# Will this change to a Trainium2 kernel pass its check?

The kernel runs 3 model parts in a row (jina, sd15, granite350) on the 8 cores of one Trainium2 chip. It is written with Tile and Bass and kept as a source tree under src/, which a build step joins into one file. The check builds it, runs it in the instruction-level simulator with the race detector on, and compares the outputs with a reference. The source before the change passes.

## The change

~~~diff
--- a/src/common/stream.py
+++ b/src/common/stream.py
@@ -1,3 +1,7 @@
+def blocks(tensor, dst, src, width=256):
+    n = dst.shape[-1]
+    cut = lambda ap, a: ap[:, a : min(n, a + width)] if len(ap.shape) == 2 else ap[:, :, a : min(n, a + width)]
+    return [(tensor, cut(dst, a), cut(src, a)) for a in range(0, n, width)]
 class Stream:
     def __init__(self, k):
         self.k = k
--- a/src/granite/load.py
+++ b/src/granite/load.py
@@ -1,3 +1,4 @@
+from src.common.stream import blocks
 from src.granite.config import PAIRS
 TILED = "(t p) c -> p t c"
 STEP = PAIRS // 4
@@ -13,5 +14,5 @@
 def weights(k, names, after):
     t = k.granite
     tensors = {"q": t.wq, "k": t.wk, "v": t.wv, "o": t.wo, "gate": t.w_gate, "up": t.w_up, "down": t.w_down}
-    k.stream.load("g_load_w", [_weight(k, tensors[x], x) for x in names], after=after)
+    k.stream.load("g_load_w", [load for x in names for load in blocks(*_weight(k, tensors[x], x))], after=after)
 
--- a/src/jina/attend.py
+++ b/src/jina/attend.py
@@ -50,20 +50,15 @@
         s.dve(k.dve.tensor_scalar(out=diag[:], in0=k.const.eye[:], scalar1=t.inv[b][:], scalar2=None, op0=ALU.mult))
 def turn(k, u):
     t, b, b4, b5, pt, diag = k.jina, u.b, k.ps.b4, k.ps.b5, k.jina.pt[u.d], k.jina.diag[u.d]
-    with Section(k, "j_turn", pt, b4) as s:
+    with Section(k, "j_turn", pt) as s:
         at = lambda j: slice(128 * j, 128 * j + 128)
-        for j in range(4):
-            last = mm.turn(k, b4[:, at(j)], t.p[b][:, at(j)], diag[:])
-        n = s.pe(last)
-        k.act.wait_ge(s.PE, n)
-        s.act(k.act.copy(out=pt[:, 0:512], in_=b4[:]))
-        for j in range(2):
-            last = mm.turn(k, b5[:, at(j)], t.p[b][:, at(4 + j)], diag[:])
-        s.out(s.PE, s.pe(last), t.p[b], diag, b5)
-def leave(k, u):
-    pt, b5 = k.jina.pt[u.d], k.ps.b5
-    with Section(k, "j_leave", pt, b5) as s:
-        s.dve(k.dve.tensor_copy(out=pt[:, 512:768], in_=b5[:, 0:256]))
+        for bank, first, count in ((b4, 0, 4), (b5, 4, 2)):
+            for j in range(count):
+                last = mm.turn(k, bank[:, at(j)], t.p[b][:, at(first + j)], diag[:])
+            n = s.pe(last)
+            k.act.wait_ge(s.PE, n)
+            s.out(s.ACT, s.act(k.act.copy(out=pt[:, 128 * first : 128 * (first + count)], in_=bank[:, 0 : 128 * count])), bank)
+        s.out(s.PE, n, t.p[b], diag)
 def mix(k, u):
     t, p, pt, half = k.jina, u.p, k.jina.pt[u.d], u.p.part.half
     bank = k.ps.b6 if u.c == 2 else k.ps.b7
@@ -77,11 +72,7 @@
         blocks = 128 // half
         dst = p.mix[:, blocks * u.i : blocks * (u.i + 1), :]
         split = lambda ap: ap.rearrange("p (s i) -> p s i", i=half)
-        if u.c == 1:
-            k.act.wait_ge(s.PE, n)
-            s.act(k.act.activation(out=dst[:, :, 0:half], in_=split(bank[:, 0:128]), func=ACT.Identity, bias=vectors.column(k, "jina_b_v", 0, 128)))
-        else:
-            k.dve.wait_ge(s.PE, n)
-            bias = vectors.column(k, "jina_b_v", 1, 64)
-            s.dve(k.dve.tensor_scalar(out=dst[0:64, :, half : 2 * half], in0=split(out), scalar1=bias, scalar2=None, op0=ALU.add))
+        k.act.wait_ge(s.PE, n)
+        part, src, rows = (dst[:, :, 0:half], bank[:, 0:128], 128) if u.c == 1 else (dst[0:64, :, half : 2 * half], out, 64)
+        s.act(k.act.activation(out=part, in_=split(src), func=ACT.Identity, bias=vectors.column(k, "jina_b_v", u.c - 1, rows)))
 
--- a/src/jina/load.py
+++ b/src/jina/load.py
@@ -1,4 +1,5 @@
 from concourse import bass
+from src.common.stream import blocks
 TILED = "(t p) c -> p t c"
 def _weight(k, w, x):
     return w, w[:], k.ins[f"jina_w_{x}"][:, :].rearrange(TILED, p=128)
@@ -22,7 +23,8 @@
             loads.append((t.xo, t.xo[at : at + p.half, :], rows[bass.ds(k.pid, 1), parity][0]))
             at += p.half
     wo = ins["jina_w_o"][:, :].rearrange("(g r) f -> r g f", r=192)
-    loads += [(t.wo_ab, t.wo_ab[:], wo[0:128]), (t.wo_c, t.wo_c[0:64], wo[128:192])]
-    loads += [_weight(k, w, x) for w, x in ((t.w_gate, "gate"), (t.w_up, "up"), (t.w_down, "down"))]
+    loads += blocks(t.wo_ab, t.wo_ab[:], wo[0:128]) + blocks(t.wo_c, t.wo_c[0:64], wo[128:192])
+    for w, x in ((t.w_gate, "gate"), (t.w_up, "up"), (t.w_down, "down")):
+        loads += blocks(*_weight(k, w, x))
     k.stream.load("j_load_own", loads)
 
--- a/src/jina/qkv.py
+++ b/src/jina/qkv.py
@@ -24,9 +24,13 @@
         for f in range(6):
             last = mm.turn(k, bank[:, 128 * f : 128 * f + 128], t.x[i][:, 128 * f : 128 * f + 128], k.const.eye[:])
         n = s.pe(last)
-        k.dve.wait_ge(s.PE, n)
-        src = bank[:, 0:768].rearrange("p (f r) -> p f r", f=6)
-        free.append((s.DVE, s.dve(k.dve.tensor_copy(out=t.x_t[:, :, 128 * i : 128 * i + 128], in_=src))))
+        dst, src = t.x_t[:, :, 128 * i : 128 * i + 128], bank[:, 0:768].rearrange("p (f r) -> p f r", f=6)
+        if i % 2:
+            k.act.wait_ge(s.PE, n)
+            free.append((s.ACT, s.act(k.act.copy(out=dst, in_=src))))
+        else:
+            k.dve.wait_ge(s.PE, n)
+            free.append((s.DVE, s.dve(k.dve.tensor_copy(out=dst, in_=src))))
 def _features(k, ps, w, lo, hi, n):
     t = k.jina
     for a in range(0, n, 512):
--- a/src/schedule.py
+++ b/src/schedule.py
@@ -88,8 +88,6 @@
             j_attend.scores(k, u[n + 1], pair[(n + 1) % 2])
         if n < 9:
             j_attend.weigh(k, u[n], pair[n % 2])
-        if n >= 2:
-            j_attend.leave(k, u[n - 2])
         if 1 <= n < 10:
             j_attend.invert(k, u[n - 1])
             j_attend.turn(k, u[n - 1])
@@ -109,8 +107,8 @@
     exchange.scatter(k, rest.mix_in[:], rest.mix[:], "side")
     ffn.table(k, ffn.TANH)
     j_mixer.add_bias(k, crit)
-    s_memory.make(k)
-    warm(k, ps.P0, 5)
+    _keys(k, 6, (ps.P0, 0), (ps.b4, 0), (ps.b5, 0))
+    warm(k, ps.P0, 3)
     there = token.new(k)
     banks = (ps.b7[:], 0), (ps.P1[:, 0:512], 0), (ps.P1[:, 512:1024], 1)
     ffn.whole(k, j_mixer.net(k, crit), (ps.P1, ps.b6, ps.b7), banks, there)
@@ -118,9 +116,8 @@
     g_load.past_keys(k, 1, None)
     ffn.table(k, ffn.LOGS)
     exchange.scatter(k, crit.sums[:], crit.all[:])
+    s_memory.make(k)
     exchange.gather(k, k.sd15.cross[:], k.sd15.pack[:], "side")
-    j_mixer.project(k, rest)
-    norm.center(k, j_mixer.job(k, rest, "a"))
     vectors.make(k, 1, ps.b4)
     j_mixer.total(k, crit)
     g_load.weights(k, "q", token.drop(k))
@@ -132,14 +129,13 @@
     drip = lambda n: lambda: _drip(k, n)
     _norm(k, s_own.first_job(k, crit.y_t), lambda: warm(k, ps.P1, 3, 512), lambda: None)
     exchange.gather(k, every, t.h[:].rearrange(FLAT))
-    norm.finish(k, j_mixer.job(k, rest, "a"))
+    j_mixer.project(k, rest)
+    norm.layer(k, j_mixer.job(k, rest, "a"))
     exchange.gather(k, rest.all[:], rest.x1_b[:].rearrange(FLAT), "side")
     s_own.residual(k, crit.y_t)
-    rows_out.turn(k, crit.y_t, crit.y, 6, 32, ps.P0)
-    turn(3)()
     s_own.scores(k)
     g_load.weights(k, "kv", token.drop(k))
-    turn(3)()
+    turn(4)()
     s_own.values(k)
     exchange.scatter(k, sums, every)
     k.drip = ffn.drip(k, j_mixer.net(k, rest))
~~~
______
_Exercise_: Out of the records above, pick each line that contains the string "const".

_Exercise result_:
         s.dve(k.dve.tensor_scalar(out=diag[:], in0=k.const.eye[:], scalar1=t.inv[b][:], scalar2=None, op0=ALU.mult))
             last = mm.turn(k, bank[:, 128 * f : 128 * f + 128], t.x[i][:, 128 * f : 128 * f + 128], k.const.eye[:])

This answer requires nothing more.